[Assignment]: Of the entries below, copy only those lines that contain the word "scales".

_ _ _ _ _

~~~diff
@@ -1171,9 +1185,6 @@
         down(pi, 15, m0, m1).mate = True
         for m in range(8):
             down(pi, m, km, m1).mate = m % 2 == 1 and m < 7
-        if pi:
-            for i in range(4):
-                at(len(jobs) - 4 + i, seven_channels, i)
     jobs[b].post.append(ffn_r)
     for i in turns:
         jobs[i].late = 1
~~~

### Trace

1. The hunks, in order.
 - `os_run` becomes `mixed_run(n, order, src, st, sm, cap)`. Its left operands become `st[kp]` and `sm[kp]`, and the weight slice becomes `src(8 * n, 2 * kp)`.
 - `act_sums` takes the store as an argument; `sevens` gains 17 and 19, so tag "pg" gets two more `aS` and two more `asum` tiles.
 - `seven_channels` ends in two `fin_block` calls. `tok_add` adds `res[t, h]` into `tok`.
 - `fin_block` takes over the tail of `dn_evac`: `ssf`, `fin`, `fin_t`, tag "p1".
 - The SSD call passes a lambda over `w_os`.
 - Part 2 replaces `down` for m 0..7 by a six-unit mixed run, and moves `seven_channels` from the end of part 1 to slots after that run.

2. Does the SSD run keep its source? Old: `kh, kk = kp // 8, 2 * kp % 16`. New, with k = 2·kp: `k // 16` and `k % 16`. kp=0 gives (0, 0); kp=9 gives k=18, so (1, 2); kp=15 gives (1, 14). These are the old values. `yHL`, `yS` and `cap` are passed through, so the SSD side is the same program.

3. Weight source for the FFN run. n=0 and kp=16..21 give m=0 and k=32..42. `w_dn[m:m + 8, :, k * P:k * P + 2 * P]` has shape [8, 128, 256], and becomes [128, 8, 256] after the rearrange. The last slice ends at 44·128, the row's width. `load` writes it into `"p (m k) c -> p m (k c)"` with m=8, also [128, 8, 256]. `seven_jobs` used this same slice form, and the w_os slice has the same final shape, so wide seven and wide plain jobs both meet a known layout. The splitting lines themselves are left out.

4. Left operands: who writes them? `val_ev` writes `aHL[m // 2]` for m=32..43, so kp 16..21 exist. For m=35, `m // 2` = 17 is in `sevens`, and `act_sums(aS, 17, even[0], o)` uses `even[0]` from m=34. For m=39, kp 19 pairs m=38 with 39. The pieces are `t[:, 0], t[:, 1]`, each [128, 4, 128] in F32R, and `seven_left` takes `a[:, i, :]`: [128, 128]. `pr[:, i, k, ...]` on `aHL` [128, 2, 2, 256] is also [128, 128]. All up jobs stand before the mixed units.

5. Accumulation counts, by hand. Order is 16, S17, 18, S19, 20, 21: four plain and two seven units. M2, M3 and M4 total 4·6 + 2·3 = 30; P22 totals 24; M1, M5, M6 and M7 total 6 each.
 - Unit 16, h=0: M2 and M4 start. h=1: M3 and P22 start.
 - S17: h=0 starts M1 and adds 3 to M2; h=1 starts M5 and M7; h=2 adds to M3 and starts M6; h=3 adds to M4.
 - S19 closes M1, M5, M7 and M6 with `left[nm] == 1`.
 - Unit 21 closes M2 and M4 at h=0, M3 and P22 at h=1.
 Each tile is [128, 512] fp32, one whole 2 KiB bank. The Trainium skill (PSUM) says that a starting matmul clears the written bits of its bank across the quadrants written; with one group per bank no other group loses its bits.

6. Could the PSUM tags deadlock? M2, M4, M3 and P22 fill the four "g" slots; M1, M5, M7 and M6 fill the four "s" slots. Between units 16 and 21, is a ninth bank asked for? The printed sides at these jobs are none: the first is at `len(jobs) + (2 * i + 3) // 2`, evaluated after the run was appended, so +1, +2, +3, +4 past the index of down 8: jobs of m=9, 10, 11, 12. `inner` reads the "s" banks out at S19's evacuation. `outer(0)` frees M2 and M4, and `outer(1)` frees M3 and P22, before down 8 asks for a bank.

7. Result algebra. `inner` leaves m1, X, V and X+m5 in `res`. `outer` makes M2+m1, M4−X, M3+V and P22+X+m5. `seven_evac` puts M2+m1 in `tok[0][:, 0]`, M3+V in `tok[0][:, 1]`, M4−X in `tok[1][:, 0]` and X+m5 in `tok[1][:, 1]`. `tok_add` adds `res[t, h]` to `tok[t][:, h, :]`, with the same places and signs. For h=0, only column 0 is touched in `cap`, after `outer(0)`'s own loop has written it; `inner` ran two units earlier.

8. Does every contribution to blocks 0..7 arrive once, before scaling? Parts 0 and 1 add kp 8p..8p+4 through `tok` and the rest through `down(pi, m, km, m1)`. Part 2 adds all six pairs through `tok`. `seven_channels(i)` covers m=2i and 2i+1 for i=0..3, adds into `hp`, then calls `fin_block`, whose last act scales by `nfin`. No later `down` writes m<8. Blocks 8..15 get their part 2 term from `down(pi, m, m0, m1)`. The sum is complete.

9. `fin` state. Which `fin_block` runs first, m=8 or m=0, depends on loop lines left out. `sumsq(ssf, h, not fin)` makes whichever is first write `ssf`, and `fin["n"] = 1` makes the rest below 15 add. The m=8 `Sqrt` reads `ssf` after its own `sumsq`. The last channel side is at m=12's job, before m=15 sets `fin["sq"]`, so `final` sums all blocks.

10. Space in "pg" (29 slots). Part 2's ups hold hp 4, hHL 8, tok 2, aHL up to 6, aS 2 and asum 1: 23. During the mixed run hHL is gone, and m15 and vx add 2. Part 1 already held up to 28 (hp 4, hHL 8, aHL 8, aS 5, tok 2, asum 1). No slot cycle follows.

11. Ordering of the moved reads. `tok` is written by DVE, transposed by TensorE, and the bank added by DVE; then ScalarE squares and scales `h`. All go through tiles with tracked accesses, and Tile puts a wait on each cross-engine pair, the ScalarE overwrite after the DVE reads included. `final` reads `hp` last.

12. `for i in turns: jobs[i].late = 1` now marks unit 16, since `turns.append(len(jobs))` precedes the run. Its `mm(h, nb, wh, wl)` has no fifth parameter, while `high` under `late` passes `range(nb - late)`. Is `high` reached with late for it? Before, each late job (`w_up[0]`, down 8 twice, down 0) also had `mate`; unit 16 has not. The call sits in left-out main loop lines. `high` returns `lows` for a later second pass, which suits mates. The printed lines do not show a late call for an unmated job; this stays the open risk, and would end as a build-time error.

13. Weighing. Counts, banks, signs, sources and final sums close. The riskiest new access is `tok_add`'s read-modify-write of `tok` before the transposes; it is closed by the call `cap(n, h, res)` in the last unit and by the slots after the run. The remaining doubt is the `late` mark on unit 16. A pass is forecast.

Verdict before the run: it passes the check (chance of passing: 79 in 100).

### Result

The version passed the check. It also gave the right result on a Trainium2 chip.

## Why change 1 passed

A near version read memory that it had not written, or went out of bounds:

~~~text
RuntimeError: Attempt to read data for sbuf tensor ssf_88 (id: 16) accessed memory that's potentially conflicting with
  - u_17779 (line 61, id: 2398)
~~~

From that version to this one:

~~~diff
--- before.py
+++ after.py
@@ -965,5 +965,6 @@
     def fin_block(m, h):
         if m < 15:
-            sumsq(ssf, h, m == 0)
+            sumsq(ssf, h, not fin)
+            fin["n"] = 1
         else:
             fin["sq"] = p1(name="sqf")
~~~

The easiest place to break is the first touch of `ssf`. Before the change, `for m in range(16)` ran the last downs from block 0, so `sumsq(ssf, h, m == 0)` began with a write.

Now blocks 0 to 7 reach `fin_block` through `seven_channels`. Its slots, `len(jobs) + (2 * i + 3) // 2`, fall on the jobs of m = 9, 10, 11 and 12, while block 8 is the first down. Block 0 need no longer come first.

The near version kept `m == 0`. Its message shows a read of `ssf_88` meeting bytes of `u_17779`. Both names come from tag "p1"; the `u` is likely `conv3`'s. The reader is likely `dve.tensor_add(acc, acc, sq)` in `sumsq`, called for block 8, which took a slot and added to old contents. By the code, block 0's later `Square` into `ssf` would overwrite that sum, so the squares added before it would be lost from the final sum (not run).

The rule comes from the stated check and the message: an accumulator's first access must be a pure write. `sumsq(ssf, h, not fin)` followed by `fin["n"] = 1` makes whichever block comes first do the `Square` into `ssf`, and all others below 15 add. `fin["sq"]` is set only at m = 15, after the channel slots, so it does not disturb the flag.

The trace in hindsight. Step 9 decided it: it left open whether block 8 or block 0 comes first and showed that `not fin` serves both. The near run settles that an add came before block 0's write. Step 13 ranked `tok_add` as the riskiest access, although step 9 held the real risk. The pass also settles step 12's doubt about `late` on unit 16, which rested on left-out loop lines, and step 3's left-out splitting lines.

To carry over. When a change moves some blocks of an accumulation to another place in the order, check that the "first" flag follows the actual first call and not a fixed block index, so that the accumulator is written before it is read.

_ _ _ _ _

[Answer to this task]:
8. Does every contribution to blocks 0..7 arrive once, before scaling? Parts 0 and 1 add kp 8p..8p+4 through `tok` and the rest through `down(pi, m, km, m1)`. Part 2 adds all six pairs through `tok`. `seven_channels(i)` covers m=2i and 2i+1 for i=0..3, adds into `hp`, then calls `fin_block`, whose last act scales by `nfin`. No later `down` writes m<8. Blocks 8..15 get their part 2 term from `down(pi, m, m0, m1)`. The sum is complete.
11. Ordering of the moved reads. `tok` is written by DVE, transposed by TensorE, and the bank added by DVE; then ScalarE squares and scales `h`. All go through tiles with tracked accesses, and Tile puts a wait on each cross-engine pair, the ScalarE overwrite after the DVE reads included. `final` reads `hp` last.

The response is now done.